======== Dataset ========
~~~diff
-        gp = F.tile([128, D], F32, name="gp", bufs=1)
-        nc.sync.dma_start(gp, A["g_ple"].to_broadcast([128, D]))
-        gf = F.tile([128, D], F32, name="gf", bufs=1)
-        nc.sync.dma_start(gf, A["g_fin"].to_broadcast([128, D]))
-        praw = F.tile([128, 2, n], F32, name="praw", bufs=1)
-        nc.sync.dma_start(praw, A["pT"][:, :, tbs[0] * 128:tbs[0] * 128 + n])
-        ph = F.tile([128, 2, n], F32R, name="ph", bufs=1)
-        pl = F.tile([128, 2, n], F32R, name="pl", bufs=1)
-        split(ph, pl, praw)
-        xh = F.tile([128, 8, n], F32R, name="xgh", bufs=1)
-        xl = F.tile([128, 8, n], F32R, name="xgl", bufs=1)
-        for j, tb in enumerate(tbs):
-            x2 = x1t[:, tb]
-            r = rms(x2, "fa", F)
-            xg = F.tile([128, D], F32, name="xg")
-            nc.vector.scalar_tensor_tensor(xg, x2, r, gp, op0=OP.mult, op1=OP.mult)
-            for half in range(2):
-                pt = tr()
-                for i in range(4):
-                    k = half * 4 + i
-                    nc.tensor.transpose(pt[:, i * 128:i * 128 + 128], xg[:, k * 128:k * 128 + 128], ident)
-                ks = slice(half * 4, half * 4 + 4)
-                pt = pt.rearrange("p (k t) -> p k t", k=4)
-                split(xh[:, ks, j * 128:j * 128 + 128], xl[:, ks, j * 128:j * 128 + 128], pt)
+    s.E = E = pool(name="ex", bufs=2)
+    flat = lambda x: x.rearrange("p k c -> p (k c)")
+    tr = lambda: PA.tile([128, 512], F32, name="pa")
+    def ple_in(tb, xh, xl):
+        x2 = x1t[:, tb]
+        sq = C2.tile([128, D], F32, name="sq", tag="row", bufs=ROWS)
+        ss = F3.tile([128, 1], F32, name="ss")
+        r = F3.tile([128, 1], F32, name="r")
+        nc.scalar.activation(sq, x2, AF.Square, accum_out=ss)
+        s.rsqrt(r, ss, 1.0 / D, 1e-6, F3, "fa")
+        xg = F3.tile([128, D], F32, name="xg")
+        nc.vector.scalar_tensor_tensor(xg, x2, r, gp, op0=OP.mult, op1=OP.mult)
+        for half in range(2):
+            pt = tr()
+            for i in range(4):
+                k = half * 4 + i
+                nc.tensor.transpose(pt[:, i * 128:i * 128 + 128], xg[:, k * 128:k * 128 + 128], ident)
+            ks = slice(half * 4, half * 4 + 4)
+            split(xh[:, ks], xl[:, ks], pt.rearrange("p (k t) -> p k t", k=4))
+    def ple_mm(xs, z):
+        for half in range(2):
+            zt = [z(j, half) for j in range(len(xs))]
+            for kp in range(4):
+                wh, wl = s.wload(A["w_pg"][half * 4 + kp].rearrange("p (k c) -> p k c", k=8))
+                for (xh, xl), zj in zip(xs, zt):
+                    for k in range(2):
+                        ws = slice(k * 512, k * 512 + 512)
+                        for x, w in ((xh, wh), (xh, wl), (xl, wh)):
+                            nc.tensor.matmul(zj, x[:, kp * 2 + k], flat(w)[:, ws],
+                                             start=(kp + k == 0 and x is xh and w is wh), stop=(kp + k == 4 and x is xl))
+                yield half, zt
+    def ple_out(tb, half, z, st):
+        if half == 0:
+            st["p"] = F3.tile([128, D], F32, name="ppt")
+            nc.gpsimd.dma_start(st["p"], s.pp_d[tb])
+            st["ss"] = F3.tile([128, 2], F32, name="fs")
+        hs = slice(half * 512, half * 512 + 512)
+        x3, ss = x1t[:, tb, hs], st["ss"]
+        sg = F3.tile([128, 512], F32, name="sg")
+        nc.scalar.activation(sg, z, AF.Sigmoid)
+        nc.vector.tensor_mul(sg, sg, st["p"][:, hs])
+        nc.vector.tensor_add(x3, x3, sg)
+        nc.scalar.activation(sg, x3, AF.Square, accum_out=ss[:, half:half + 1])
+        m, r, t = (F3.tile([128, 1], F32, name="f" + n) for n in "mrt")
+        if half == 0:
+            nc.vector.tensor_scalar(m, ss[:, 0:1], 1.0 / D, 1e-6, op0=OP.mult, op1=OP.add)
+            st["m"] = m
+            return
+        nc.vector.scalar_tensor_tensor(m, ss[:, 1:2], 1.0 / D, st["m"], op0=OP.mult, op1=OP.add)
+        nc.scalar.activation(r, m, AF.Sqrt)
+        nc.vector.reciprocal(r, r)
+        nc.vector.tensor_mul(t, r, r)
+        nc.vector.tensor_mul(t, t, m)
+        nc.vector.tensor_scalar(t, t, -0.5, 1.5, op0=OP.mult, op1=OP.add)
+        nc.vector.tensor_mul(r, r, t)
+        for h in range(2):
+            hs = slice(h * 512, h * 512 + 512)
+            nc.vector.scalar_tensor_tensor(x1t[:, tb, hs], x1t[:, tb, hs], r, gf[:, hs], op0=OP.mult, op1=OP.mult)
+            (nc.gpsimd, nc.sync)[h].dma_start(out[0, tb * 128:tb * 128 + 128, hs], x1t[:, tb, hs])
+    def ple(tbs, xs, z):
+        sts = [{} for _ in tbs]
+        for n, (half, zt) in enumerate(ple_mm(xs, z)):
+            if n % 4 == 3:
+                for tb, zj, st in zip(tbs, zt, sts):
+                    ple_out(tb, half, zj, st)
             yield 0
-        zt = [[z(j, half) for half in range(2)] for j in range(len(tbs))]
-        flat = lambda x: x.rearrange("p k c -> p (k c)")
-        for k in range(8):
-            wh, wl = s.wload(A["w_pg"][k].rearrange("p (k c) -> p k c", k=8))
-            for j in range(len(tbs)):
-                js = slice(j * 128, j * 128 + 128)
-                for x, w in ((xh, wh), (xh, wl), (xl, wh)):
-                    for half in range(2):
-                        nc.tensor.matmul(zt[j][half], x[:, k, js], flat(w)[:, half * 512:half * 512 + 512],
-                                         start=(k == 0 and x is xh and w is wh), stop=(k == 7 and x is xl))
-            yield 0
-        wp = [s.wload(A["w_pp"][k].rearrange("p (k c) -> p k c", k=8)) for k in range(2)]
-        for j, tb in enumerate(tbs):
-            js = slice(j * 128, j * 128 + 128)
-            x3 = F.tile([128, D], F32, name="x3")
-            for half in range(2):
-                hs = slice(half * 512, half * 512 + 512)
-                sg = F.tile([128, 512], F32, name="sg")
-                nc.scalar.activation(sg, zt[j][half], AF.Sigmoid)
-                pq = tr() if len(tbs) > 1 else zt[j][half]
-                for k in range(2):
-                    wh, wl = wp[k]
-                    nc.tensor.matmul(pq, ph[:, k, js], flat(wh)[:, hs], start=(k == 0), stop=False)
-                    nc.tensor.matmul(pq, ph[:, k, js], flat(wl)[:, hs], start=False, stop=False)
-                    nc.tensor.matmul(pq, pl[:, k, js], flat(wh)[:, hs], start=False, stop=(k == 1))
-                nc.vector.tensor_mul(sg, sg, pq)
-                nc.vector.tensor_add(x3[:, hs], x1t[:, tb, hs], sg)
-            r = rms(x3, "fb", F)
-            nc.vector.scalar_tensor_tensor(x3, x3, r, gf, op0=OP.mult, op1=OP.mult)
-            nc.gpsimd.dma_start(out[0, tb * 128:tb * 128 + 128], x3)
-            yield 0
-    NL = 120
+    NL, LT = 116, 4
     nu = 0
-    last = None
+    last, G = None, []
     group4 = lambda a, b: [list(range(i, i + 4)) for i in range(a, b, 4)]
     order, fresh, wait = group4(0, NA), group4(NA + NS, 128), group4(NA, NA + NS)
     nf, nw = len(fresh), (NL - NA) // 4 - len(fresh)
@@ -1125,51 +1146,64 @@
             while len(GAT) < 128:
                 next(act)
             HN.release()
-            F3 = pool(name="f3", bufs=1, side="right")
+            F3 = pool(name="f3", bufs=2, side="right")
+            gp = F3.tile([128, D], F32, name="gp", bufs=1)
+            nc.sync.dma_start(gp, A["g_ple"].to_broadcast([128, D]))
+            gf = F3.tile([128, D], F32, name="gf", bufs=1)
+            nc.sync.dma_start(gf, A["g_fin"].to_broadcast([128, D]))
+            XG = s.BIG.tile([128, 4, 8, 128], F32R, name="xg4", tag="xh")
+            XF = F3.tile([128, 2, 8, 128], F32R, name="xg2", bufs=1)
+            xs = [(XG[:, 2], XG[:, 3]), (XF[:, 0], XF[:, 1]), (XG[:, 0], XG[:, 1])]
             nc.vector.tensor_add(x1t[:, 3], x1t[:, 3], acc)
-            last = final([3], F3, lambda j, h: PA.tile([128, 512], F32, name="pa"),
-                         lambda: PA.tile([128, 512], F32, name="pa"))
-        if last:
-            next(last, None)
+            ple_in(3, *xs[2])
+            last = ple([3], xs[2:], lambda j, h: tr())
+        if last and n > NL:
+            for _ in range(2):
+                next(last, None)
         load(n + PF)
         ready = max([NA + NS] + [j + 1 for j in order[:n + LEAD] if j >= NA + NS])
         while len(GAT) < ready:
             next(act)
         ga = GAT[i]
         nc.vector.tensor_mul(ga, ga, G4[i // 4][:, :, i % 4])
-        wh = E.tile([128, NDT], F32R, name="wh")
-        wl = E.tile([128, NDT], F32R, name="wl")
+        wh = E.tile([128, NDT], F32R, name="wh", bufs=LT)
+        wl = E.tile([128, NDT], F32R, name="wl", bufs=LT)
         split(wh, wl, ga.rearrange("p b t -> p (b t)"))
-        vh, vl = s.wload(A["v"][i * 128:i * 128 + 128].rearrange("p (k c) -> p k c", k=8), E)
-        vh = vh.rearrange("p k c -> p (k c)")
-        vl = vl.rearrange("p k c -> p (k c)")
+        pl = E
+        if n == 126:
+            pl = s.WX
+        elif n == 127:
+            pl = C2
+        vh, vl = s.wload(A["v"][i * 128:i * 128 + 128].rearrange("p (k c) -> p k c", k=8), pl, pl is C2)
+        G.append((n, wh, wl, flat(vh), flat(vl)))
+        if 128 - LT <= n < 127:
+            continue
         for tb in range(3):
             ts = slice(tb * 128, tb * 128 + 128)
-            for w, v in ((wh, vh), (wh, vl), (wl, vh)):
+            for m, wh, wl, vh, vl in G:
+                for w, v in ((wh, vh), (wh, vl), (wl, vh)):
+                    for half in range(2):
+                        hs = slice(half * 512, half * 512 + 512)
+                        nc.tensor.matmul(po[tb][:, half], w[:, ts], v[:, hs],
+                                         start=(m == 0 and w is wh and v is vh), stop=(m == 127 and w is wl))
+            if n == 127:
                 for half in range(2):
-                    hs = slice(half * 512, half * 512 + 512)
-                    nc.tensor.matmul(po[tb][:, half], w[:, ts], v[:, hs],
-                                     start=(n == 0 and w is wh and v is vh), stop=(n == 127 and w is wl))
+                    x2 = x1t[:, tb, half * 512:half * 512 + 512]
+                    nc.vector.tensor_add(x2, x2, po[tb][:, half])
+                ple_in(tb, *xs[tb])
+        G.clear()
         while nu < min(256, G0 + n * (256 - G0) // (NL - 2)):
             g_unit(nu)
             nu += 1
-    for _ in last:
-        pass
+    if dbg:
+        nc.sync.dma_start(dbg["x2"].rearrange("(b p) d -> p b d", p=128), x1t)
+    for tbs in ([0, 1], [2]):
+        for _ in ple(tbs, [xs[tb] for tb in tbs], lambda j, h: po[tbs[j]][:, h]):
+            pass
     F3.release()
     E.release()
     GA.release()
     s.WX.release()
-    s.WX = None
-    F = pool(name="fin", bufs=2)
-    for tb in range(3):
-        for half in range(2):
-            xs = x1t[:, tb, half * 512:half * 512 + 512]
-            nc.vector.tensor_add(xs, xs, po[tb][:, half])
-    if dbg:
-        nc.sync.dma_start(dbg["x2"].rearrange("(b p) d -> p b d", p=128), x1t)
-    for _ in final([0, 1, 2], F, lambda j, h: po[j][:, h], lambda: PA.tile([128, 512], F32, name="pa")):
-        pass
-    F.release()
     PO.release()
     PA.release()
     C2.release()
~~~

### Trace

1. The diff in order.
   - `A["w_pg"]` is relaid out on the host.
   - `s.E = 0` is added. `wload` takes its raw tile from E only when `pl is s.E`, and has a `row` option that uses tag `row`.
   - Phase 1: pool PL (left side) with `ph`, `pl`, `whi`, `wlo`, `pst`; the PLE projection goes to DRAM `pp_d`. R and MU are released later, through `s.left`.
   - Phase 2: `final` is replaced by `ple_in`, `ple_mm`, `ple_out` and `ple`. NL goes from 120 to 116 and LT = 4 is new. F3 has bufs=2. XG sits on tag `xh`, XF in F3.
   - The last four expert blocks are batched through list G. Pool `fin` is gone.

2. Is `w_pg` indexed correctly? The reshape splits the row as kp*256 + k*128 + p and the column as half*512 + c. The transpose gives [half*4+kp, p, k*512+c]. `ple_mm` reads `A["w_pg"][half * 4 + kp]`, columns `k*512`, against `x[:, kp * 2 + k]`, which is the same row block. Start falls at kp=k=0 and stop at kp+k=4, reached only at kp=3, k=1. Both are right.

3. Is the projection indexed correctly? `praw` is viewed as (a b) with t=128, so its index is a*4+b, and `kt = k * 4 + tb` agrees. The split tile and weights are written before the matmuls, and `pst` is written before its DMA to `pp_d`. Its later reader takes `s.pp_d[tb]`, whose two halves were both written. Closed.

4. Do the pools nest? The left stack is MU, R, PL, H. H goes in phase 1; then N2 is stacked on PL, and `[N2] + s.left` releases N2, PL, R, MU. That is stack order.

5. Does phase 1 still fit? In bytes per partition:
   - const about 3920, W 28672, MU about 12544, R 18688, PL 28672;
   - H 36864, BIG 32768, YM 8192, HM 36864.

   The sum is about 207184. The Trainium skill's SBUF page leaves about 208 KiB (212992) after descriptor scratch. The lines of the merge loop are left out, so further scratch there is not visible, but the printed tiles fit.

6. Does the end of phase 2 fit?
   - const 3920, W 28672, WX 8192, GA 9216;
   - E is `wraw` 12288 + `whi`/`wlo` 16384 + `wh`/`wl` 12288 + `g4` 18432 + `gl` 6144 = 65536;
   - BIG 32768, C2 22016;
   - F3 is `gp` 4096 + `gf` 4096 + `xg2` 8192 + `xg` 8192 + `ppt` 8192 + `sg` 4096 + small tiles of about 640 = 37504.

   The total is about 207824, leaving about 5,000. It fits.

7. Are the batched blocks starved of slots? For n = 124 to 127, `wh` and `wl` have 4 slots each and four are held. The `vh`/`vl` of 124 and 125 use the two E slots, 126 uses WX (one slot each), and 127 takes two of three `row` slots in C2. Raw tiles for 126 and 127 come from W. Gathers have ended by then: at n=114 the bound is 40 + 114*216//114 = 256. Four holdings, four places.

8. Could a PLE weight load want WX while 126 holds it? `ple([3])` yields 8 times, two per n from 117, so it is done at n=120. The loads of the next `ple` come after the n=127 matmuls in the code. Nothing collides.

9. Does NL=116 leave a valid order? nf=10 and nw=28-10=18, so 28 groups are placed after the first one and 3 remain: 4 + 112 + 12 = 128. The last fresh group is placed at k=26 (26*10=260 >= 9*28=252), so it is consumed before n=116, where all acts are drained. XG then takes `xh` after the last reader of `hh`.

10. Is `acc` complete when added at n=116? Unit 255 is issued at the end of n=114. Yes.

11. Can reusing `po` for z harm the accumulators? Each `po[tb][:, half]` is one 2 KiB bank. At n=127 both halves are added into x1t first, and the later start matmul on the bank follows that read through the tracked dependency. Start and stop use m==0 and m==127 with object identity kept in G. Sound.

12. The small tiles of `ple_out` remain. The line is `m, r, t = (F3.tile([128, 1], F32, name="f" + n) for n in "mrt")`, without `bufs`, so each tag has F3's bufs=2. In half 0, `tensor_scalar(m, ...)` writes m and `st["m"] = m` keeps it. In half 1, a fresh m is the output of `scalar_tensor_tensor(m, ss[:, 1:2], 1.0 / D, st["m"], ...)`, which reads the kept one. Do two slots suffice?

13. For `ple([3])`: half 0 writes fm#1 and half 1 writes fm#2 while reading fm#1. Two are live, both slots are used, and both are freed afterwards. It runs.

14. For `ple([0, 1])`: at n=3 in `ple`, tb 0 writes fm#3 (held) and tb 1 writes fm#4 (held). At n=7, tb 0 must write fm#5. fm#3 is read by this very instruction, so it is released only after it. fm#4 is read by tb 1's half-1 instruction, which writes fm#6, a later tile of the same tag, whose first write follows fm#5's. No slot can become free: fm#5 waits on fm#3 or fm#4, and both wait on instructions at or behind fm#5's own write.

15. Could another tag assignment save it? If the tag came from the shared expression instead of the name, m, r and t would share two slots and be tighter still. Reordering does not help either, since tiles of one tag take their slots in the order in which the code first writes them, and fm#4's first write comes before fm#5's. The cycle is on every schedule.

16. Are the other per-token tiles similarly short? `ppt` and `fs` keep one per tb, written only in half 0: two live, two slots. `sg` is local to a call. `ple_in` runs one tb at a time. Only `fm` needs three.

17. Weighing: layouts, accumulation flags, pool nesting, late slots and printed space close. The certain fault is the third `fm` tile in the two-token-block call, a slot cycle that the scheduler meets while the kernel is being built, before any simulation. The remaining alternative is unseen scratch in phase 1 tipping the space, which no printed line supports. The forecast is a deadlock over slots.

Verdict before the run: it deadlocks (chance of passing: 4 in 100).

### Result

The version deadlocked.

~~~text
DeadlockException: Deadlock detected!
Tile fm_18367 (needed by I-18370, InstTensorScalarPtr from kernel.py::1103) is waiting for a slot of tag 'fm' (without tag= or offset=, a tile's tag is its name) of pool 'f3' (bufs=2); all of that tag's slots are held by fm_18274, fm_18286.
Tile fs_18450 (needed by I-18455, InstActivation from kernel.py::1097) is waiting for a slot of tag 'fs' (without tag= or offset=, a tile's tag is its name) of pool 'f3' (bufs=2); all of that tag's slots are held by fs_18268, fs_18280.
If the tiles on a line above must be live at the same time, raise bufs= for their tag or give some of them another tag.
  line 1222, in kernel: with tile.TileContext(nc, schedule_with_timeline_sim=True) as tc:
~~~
========
Set down, exactly as they stand above, the lines starting with the line with "3. Is the projection" and going on through the line with "- BIG 32768, C2 22016;", and no others.

:: Answer to the exercise ::
3. Is the projection indexed correctly? `praw` is viewed as (a b) with t=128, so its index is a*4+b, and `kt = k * 4 + tb` agrees. The split tile and weights are written before the matmuls, and `pst` is written before its DMA to `pp_d`. Its later reader takes `s.pp_d[tb]`, whose two halves were both written. Closed.

4. Do the pools nest? The left stack is MU, R, PL, H. H goes in phase 1; then N2 is stacked on PL, and `[N2] + s.left` releases N2, PL, R, MU. That is stack order.

5. Does phase 1 still fit? In bytes per partition:
   - const about 3920, W 28672, MU about 12544, R 18688, PL 28672;
   - H 36864, BIG 32768, YM 8192, HM 36864.

   The sum is about 207184. The Trainium skill's SBUF page leaves about 208 KiB (212992) after descriptor scratch. The lines of the merge loop are left out, so further scratch there is not visible, but the printed tiles fit.

6. Does the end of phase 2 fit?
   - const 3920, W 28672, WX 8192, GA 9216;
   - E is `wraw` 12288 + `whi`/`wlo` 16384 + `wh`/`wl` 12288 + `g4` 18432 + `gl` 6144 = 65536;
   - BIG 32768, C2 22016;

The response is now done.